--- Information ---
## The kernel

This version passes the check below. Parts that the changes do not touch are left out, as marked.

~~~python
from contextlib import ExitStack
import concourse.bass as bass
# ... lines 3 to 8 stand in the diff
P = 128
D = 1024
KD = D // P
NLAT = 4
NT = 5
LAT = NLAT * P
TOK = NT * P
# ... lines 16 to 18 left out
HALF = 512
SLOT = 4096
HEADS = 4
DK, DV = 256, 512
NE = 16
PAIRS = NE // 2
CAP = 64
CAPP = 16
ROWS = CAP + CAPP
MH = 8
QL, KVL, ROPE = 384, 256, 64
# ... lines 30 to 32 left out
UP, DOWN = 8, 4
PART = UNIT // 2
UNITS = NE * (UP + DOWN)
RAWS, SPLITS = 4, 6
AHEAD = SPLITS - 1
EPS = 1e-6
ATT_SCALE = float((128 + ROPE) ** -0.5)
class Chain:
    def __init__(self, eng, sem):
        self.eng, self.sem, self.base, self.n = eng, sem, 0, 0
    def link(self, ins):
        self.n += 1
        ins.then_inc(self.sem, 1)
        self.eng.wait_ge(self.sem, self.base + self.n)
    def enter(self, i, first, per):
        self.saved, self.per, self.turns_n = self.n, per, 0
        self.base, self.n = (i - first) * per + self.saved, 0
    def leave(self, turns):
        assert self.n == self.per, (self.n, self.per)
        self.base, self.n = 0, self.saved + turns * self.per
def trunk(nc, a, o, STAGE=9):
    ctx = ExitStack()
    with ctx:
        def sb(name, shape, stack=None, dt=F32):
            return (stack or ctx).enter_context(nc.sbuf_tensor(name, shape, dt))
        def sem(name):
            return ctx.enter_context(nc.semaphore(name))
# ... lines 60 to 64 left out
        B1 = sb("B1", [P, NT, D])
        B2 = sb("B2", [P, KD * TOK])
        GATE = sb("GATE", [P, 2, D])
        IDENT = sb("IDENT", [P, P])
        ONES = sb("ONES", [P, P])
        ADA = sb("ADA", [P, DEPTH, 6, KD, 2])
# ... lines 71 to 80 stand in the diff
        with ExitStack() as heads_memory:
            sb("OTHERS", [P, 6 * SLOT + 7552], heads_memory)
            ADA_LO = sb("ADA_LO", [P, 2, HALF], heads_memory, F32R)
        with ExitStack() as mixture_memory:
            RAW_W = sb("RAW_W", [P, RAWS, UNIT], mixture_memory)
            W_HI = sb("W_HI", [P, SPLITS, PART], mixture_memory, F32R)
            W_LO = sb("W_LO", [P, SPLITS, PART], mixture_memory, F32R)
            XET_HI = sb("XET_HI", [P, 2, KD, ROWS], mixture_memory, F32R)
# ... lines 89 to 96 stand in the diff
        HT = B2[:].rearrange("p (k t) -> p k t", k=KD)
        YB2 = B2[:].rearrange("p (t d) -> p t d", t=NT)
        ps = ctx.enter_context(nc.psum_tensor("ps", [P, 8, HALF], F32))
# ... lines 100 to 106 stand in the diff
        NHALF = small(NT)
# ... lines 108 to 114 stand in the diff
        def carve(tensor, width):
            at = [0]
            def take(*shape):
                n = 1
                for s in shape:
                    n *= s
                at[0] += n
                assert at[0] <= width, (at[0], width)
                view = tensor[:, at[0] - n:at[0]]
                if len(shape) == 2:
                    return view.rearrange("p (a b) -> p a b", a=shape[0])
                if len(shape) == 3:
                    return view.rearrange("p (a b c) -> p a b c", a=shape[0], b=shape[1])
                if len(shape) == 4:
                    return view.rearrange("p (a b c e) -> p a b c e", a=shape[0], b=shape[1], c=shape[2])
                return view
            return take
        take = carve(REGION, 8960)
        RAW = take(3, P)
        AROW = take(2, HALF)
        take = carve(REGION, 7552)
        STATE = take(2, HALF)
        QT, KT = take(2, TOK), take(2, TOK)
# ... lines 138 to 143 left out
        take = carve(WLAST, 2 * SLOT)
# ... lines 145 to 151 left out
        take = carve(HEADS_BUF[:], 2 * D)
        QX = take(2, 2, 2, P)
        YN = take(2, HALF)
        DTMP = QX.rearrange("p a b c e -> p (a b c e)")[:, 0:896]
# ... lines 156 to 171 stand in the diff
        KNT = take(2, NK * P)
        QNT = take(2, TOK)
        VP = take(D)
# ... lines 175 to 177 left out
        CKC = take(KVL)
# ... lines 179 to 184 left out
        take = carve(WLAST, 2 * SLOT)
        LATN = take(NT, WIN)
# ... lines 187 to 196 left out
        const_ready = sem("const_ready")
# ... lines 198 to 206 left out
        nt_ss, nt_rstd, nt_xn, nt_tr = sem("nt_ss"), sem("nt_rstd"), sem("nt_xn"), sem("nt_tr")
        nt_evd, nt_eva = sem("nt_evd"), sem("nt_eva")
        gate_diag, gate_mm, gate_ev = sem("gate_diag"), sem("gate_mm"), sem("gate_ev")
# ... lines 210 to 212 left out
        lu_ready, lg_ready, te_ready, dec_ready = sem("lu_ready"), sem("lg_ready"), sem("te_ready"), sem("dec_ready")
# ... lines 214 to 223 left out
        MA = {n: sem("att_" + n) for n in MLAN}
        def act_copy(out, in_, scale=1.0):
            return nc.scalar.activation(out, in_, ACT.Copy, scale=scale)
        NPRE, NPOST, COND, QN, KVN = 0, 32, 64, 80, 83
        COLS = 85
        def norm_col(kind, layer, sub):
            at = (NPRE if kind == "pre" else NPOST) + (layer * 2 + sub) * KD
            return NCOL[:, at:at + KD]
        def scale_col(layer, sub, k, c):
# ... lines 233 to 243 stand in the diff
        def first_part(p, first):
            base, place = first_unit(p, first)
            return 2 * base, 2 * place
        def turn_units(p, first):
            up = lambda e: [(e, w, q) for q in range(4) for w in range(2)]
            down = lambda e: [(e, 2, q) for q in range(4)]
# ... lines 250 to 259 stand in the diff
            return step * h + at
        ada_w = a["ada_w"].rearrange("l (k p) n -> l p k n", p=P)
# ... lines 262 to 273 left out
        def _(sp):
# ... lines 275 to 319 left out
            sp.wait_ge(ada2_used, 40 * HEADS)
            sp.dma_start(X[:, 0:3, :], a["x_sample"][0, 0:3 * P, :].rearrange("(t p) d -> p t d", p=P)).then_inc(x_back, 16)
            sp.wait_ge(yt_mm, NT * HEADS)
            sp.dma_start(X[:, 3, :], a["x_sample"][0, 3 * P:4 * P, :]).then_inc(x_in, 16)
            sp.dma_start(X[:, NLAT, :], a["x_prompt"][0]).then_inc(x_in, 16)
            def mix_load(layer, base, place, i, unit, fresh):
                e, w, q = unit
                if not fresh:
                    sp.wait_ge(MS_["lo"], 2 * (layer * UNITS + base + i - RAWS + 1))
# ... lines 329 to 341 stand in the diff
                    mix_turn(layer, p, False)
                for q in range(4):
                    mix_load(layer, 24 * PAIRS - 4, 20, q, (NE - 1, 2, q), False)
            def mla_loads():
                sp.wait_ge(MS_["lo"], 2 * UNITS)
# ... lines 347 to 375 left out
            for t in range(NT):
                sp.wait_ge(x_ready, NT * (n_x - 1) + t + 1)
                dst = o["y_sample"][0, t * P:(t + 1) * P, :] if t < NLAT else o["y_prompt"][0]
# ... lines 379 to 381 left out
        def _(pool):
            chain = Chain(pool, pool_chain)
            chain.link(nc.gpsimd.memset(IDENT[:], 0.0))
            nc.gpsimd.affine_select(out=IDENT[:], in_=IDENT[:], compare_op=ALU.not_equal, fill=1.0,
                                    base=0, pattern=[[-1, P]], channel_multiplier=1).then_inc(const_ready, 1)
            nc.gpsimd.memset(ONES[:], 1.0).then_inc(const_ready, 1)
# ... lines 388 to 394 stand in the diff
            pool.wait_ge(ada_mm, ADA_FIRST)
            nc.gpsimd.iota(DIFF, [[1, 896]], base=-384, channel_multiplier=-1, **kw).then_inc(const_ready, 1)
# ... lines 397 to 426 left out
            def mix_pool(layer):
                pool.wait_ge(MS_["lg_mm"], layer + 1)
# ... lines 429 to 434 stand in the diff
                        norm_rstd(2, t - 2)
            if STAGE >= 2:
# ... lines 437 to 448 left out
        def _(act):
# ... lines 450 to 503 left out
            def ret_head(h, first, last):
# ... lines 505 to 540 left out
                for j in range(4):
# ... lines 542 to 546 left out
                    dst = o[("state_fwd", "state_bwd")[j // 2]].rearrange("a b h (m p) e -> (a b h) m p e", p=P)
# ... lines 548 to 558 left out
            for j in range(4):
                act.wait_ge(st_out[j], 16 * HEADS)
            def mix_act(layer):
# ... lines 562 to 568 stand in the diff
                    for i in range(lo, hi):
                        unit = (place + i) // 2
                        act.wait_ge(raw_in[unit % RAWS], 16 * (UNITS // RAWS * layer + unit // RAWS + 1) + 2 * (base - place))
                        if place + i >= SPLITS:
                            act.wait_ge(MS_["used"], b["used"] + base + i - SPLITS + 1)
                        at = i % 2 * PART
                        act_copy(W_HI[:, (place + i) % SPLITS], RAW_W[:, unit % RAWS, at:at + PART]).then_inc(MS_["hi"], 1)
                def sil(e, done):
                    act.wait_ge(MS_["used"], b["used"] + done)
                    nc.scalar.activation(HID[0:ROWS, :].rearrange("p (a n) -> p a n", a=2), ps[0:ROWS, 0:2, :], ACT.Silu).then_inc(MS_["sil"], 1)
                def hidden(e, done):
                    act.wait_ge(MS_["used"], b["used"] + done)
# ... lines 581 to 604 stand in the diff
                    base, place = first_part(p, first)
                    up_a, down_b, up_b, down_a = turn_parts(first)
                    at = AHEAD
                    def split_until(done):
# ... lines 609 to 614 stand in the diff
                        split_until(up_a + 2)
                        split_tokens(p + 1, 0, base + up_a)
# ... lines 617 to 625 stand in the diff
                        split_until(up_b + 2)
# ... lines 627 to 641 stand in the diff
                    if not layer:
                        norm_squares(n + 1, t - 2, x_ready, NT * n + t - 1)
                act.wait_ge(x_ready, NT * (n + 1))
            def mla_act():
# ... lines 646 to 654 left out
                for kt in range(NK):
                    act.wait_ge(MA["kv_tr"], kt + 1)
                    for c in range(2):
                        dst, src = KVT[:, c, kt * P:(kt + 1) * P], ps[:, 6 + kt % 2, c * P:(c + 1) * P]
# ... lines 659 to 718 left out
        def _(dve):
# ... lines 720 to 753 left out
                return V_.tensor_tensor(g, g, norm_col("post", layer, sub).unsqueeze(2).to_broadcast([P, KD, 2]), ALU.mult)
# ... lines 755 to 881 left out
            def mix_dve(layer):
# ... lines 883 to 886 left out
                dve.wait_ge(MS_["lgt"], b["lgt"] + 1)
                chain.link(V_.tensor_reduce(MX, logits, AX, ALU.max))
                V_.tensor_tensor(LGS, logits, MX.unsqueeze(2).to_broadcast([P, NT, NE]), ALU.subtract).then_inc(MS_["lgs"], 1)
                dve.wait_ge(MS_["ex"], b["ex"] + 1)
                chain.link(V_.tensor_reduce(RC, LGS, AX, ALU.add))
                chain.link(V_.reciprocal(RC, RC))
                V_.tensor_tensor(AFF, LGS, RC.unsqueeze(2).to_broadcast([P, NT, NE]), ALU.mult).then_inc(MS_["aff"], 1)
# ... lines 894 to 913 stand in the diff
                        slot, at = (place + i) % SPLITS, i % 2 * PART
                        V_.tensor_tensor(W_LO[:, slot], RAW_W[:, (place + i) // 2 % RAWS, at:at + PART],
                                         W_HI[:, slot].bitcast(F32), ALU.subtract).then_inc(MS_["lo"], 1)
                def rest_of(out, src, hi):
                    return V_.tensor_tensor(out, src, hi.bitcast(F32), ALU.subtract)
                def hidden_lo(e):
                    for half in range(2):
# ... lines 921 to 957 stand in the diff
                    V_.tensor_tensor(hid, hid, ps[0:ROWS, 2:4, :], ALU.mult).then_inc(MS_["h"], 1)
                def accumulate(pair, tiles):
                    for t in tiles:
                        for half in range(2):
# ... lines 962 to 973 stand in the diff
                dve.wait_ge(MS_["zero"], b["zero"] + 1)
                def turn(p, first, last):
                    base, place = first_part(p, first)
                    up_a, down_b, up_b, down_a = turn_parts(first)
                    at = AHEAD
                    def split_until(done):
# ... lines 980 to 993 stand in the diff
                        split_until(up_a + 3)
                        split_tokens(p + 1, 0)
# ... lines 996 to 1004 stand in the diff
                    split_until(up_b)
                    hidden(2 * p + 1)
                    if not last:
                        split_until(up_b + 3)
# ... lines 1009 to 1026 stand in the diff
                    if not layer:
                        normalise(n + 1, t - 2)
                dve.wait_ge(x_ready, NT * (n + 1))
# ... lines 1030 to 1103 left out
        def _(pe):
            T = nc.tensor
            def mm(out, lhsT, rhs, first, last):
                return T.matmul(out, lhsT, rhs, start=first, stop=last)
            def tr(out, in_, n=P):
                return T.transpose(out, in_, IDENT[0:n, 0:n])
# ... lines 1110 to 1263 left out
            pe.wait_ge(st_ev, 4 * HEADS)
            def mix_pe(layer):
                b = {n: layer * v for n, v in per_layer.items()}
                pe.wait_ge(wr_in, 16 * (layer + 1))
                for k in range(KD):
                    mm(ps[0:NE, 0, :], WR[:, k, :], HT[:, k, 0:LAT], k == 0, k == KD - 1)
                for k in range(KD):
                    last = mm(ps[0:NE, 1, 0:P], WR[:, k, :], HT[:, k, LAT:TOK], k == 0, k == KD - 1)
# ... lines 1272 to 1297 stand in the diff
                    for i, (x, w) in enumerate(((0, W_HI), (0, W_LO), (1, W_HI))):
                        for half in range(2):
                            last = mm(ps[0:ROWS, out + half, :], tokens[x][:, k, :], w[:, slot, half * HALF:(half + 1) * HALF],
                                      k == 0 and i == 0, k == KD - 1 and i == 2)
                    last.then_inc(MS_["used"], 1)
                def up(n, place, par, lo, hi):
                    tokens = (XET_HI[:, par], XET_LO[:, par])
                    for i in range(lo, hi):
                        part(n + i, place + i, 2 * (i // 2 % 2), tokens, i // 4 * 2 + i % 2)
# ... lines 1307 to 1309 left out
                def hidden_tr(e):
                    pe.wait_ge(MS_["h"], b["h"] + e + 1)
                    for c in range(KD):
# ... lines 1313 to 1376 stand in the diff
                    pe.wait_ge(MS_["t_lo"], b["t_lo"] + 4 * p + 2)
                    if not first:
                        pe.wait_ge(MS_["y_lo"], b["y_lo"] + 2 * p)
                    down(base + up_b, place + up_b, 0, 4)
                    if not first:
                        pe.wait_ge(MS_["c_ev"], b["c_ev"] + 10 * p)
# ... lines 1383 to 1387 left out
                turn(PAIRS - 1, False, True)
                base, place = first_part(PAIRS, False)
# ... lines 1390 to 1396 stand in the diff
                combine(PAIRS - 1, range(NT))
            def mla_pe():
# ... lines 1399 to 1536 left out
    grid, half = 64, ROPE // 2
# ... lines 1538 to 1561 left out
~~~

--- Exercise directions ---
Lines of the material may hold the string "ExitStack". Copy each one that does.

--- Exercise solution ---
from contextlib import ExitStack
    ctx = ExitStack()
        with ExitStack() as heads_memory:
        with ExitStack() as mixture_memory:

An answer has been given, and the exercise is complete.